[Start of section]
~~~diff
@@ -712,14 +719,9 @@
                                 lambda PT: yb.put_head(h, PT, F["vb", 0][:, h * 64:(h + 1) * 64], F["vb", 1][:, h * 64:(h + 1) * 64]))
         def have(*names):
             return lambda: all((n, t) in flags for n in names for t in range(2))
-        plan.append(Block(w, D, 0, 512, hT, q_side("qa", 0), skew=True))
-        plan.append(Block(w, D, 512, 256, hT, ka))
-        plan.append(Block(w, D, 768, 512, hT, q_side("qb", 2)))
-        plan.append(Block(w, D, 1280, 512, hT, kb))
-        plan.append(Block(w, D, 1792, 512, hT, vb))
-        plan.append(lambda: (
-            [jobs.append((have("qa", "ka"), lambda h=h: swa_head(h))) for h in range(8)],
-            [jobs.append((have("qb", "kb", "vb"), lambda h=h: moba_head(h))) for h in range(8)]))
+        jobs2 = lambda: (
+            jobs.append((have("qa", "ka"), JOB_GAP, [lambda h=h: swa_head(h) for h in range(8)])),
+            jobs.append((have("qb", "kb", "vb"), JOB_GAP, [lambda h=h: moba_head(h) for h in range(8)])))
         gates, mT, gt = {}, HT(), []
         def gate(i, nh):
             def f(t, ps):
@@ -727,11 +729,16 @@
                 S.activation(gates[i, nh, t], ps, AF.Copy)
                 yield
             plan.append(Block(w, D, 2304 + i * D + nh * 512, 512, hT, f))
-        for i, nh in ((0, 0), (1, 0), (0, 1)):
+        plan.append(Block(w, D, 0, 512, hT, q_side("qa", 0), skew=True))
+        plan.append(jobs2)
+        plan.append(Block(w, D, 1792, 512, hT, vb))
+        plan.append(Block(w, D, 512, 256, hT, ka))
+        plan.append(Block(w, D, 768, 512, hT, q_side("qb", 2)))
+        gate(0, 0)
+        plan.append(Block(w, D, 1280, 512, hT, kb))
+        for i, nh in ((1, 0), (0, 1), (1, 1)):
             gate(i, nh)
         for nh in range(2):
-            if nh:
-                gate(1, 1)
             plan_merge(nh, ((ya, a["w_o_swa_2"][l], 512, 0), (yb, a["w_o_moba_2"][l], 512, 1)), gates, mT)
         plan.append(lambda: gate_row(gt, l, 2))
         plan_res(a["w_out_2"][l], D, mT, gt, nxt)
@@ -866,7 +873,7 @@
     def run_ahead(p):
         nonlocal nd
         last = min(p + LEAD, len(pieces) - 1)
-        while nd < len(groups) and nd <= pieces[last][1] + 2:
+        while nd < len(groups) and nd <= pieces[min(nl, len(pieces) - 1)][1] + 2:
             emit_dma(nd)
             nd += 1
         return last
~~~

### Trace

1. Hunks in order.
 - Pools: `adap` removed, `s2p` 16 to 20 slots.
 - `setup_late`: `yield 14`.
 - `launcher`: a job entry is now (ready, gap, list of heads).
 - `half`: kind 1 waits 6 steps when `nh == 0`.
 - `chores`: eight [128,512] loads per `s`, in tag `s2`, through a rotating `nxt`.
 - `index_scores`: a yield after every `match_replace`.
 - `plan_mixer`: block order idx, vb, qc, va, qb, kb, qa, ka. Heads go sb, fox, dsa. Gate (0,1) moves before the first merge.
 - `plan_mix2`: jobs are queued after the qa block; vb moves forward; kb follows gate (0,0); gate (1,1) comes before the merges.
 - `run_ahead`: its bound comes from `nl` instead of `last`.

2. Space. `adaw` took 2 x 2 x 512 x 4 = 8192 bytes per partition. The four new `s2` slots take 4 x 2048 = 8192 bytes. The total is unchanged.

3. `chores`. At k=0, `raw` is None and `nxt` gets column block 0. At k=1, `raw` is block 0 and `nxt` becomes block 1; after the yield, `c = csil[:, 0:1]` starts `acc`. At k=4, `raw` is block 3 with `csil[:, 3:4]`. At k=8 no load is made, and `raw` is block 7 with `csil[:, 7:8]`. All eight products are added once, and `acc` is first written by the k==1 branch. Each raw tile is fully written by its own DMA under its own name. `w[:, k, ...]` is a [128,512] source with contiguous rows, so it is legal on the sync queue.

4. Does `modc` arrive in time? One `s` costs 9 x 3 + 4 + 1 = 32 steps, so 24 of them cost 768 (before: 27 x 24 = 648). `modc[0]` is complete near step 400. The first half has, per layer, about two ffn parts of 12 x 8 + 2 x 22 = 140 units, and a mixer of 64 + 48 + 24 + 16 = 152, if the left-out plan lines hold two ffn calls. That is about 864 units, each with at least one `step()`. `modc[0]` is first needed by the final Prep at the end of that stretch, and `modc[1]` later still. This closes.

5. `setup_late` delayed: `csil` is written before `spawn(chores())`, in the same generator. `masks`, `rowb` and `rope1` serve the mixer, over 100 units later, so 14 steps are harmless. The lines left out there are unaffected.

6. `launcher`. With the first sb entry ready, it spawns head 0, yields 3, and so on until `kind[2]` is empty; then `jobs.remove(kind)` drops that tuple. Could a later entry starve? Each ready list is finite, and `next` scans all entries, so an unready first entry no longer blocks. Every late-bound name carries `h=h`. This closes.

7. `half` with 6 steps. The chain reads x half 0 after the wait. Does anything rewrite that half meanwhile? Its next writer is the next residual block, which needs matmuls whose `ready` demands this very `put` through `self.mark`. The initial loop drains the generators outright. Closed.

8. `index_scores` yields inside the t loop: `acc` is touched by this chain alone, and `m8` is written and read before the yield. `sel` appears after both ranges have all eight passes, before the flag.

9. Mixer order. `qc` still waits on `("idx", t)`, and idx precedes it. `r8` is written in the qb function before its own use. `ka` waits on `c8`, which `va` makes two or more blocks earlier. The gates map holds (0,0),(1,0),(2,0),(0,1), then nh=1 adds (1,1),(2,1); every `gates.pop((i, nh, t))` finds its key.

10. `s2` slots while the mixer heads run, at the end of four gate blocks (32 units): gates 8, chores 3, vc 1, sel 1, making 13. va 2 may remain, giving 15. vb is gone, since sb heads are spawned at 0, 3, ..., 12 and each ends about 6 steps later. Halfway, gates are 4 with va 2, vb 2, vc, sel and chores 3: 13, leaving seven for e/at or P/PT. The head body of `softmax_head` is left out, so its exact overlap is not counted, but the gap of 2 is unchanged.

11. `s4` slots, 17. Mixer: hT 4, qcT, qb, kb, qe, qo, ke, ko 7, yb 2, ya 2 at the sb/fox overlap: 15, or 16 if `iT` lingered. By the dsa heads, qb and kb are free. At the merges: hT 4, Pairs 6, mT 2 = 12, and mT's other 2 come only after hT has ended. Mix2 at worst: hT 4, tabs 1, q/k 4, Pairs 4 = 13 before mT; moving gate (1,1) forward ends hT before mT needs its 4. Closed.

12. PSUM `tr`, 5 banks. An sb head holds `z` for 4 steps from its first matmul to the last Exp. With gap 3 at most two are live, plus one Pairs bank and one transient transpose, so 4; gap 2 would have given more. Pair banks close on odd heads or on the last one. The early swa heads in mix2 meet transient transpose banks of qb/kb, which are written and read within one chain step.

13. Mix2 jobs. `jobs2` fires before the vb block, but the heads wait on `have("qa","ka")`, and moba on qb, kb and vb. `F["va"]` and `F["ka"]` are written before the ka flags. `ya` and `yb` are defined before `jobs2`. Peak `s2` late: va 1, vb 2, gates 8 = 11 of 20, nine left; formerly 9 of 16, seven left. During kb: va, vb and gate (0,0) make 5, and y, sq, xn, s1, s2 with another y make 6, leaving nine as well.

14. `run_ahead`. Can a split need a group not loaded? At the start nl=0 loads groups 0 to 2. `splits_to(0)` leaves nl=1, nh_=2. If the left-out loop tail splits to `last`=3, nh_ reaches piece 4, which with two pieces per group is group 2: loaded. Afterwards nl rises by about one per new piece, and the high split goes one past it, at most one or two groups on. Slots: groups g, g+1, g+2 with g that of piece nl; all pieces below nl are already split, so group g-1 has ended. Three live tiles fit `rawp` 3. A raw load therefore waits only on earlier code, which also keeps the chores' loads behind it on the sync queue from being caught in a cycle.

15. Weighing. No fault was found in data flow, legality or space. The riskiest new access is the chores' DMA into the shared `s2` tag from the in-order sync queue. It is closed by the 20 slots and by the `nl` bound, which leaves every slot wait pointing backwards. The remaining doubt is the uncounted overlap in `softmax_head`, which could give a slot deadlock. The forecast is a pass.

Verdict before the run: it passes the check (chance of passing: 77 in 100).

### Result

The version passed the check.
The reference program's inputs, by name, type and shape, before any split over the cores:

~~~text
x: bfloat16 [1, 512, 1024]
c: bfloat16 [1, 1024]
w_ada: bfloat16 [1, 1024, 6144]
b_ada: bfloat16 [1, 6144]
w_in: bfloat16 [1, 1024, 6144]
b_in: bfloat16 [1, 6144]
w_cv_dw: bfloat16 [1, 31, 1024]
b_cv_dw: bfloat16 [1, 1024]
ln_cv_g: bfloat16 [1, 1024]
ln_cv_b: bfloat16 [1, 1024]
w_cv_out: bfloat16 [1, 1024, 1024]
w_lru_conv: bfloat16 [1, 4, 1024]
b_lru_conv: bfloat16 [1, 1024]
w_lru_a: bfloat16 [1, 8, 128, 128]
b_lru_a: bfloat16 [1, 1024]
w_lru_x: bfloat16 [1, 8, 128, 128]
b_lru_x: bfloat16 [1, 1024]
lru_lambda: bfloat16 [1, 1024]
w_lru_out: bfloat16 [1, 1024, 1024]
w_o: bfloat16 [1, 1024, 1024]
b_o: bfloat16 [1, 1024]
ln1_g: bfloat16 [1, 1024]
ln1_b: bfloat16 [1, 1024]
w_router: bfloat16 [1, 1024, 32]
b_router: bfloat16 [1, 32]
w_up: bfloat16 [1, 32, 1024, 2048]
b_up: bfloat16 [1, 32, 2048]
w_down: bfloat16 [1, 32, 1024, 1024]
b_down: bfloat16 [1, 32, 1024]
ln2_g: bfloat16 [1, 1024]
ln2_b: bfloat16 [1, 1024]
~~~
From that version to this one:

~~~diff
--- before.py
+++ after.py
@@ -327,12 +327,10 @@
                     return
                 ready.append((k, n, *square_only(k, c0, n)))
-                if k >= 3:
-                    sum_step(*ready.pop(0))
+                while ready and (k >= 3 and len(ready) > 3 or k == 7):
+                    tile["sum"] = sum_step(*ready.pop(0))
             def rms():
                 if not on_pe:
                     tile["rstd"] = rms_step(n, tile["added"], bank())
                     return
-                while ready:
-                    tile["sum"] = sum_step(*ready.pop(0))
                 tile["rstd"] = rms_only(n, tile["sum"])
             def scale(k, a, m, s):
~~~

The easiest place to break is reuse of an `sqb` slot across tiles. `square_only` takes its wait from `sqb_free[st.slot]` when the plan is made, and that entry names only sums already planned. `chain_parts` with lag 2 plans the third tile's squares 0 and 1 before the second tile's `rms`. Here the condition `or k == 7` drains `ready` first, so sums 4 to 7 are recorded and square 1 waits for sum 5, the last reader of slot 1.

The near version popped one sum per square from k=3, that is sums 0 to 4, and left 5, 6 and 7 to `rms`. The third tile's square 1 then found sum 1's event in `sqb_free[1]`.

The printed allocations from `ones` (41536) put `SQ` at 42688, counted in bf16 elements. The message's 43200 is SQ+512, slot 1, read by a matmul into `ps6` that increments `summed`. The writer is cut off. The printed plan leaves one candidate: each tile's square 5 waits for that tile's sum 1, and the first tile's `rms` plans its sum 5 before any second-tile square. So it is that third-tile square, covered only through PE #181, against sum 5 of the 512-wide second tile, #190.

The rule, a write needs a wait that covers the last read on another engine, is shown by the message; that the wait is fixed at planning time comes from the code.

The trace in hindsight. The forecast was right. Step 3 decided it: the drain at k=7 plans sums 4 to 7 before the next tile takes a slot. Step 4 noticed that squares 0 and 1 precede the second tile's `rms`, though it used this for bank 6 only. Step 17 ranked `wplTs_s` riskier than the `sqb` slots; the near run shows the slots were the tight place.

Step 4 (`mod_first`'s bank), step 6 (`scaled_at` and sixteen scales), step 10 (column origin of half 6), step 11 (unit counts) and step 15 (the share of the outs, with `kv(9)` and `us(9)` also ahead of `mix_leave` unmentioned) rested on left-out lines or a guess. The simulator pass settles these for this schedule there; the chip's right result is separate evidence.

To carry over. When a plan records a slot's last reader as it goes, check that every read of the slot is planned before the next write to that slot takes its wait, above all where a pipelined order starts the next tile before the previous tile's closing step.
[End of section]
Beginning at the line above with "1. Hunks in order." and finishing at the line with "the sync queue.", return each line exactly and return nothing else.

1. Hunks in order.
 - Pools: `adap` removed, `s2p` 16 to 20 slots.
 - `setup_late`: `yield 14`.
 - `launcher`: a job entry is now (ready, gap, list of heads).
 - `half`: kind 1 waits 6 steps when `nh == 0`.
 - `chores`: eight [128,512] loads per `s`, in tag `s2`, through a rotating `nxt`.
 - `index_scores`: a yield after every `match_replace`.
 - `plan_mixer`: block order idx, vb, qc, va, qb, kb, qa, ka. Heads go sb, fox, dsa. Gate (0,1) moves before the first merge.
 - `plan_mix2`: jobs are queued after the qa block; vb moves forward; kb follows gate (0,0); gate (1,1) comes before the merges.
 - `run_ahead`: its bound comes from `nl` instead of `last`.

2. Space. `adaw` took 2 x 2 x 512 x 4 = 8192 bytes per partition. The four new `s2` slots take 4 x 2048 = 8192 bytes. The total is unchanged.

3. `chores`. At k=0, `raw` is None and `nxt` gets column block 0. At k=1, `raw` is block 0 and `nxt` becomes block 1; after the yield, `c = csil[:, 0:1]` starts `acc`. At k=4, `raw` is block 3 with `csil[:, 3:4]`. At k=8 no load is made, and `raw` is block 7 with `csil[:, 7:8]`. All eight products are added once, and `acc` is first written by the k==1 branch. Each raw tile is fully written by its own DMA under its own name. `w[:, k, ...]` is a [128,512] source with contiguous rows, so it is legal on the sync queue.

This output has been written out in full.